RECORDS FOR THE EXERCISE:
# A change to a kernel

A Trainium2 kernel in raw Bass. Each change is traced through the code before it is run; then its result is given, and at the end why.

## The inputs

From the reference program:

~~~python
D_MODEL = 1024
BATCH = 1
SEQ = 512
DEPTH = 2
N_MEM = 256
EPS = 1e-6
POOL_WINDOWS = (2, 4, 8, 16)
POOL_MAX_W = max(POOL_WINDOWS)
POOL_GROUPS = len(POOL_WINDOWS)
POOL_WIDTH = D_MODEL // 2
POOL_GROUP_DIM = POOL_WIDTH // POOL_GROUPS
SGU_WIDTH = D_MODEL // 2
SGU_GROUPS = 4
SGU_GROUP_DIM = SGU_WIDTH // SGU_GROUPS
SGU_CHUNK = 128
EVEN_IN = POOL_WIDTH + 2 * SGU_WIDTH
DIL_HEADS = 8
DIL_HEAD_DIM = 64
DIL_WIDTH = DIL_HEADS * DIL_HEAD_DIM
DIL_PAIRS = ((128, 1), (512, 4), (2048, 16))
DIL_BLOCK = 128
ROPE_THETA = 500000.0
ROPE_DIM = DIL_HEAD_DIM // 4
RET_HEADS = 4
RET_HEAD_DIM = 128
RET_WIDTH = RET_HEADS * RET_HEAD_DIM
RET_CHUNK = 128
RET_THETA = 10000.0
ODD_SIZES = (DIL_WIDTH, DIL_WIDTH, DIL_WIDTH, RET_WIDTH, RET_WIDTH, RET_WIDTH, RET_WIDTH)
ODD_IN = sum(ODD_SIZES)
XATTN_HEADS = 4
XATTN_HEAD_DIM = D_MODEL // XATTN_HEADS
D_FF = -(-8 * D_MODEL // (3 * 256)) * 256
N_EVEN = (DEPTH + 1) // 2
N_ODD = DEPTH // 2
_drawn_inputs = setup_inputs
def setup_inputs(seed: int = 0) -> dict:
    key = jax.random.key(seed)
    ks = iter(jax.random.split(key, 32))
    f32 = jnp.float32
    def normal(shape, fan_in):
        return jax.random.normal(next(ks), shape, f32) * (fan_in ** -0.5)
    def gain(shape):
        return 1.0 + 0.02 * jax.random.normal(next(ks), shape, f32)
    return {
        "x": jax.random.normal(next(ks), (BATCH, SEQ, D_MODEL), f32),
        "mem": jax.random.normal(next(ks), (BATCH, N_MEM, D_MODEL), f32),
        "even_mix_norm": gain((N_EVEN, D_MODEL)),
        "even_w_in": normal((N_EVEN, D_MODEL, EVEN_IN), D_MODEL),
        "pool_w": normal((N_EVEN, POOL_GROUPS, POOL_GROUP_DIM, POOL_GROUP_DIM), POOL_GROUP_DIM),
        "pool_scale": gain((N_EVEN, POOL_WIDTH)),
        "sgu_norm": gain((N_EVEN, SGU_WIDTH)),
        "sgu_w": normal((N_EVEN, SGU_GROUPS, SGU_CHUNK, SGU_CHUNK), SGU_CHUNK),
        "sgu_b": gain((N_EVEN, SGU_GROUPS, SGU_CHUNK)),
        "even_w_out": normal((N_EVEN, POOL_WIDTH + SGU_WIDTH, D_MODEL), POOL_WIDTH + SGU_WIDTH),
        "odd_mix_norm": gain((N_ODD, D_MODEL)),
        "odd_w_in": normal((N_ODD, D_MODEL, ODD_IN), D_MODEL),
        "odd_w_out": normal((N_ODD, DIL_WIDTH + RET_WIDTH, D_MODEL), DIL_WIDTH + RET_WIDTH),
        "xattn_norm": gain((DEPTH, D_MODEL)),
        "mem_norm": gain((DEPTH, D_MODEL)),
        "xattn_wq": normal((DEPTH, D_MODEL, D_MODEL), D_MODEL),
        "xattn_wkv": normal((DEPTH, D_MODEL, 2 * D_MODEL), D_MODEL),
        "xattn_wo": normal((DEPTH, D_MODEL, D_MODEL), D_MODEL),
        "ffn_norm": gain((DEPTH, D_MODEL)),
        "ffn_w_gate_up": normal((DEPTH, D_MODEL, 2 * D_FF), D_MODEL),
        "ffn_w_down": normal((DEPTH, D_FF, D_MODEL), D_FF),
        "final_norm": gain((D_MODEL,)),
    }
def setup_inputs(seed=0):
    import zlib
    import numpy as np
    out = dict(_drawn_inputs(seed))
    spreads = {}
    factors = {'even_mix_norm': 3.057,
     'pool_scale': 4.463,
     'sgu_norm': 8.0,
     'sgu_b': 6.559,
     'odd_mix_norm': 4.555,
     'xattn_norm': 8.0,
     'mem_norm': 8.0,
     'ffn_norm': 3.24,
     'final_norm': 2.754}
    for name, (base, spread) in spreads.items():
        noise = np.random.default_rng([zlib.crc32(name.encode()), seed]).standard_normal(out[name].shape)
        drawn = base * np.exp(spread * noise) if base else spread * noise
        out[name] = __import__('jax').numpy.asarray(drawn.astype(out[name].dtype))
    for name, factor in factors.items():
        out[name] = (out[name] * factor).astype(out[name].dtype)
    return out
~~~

WHAT TO DO:
Your answer must be the full set of records above, reproduced exactly.

RESPONSE BELOW:
# A change to a kernel

A Trainium2 kernel in raw Bass. Each change is traced through the code before it is run; then its result is given, and at the end why.

## The inputs

From the reference program:

~~~python
D_MODEL = 1024
BATCH = 1
SEQ = 512
DEPTH = 2
N_MEM = 256
EPS = 1e-6
POOL_WINDOWS = (2, 4, 8, 16)
POOL_MAX_W = max(POOL_WINDOWS)
POOL_GROUPS = len(POOL_WINDOWS)
POOL_WIDTH = D_MODEL // 2
POOL_GROUP_DIM = POOL_WIDTH // POOL_GROUPS
SGU_WIDTH = D_MODEL // 2
SGU_GROUPS = 4
SGU_GROUP_DIM = SGU_WIDTH // SGU_GROUPS
SGU_CHUNK = 128
EVEN_IN = POOL_WIDTH + 2 * SGU_WIDTH
DIL_HEADS = 8
DIL_HEAD_DIM = 64
DIL_WIDTH = DIL_HEADS * DIL_HEAD_DIM
DIL_PAIRS = ((128, 1), (512, 4), (2048, 16))
DIL_BLOCK = 128
ROPE_THETA = 500000.0
ROPE_DIM = DIL_HEAD_DIM // 4
RET_HEADS = 4
RET_HEAD_DIM = 128
RET_WIDTH = RET_HEADS * RET_HEAD_DIM
RET_CHUNK = 128
RET_THETA = 10000.0
ODD_SIZES = (DIL_WIDTH, DIL_WIDTH, DIL_WIDTH, RET_WIDTH, RET_WIDTH, RET_WIDTH, RET_WIDTH)
ODD_IN = sum(ODD_SIZES)
XATTN_HEADS = 4
XATTN_HEAD_DIM = D_MODEL // XATTN_HEADS
D_FF = -(-8 * D_MODEL // (3 * 256)) * 256
N_EVEN = (DEPTH + 1) // 2
N_ODD = DEPTH // 2
_drawn_inputs = setup_inputs
def setup_inputs(seed: int = 0) -> dict:
    key = jax.random.key(seed)
    ks = iter(jax.random.split(key, 32))
    f32 = jnp.float32
    def normal(shape, fan_in):
        return jax.random.normal(next(ks), shape, f32) * (fan_in ** -0.5)
    def gain(shape):
        return 1.0 + 0.02 * jax.random.normal(next(ks), shape, f32)
    return {
        "x": jax.random.normal(next(ks), (BATCH, SEQ, D_MODEL), f32),
        "mem": jax.random.normal(next(ks), (BATCH, N_MEM, D_MODEL), f32),
        "even_mix_norm": gain((N_EVEN, D_MODEL)),
        "even_w_in": normal((N_EVEN, D_MODEL, EVEN_IN), D_MODEL),
        "pool_w": normal((N_EVEN, POOL_GROUPS, POOL_GROUP_DIM, POOL_GROUP_DIM), POOL_GROUP_DIM),
        "pool_scale": gain((N_EVEN, POOL_WIDTH)),
        "sgu_norm": gain((N_EVEN, SGU_WIDTH)),
        "sgu_w": normal((N_EVEN, SGU_GROUPS, SGU_CHUNK, SGU_CHUNK), SGU_CHUNK),
        "sgu_b": gain((N_EVEN, SGU_GROUPS, SGU_CHUNK)),
        "even_w_out": normal((N_EVEN, POOL_WIDTH + SGU_WIDTH, D_MODEL), POOL_WIDTH + SGU_WIDTH),
        "odd_mix_norm": gain((N_ODD, D_MODEL)),
        "odd_w_in": normal((N_ODD, D_MODEL, ODD_IN), D_MODEL),
        "odd_w_out": normal((N_ODD, DIL_WIDTH + RET_WIDTH, D_MODEL), DIL_WIDTH + RET_WIDTH),
        "xattn_norm": gain((DEPTH, D_MODEL)),
        "mem_norm": gain((DEPTH, D_MODEL)),
        "xattn_wq": normal((DEPTH, D_MODEL, D_MODEL), D_MODEL),
        "xattn_wkv": normal((DEPTH, D_MODEL, 2 * D_MODEL), D_MODEL),
        "xattn_wo": normal((DEPTH, D_MODEL, D_MODEL), D_MODEL),
        "ffn_norm": gain((DEPTH, D_MODEL)),
        "ffn_w_gate_up": normal((DEPTH, D_MODEL, 2 * D_FF), D_MODEL),
        "ffn_w_down": normal((DEPTH, D_FF, D_MODEL), D_FF),
        "final_norm": gain((D_MODEL,)),
    }
def setup_inputs(seed=0):
    import zlib
    import numpy as np
    out = dict(_drawn_inputs(seed))
    spreads = {}
    factors = {'even_mix_norm': 3.057,
     'pool_scale': 4.463,
     'sgu_norm': 8.0,
     'sgu_b': 6.559,
     'odd_mix_norm': 4.555,
     'xattn_norm': 8.0,
     'mem_norm': 8.0,
     'ffn_norm': 3.24,
     'final_norm': 2.754}
    for name, (base, spread) in spreads.items():
        noise = np.random.default_rng([zlib.crc32(name.encode()), seed]).standard_normal(out[name].shape)
        drawn = base * np.exp(spread * noise) if base else spread * noise
        out[name] = __import__('jax').numpy.asarray(drawn.astype(out[name].dtype))
    for name, factor in factors.items():
        out[name] = (out[name] * factor).astype(out[name].dtype)
    return out
~~~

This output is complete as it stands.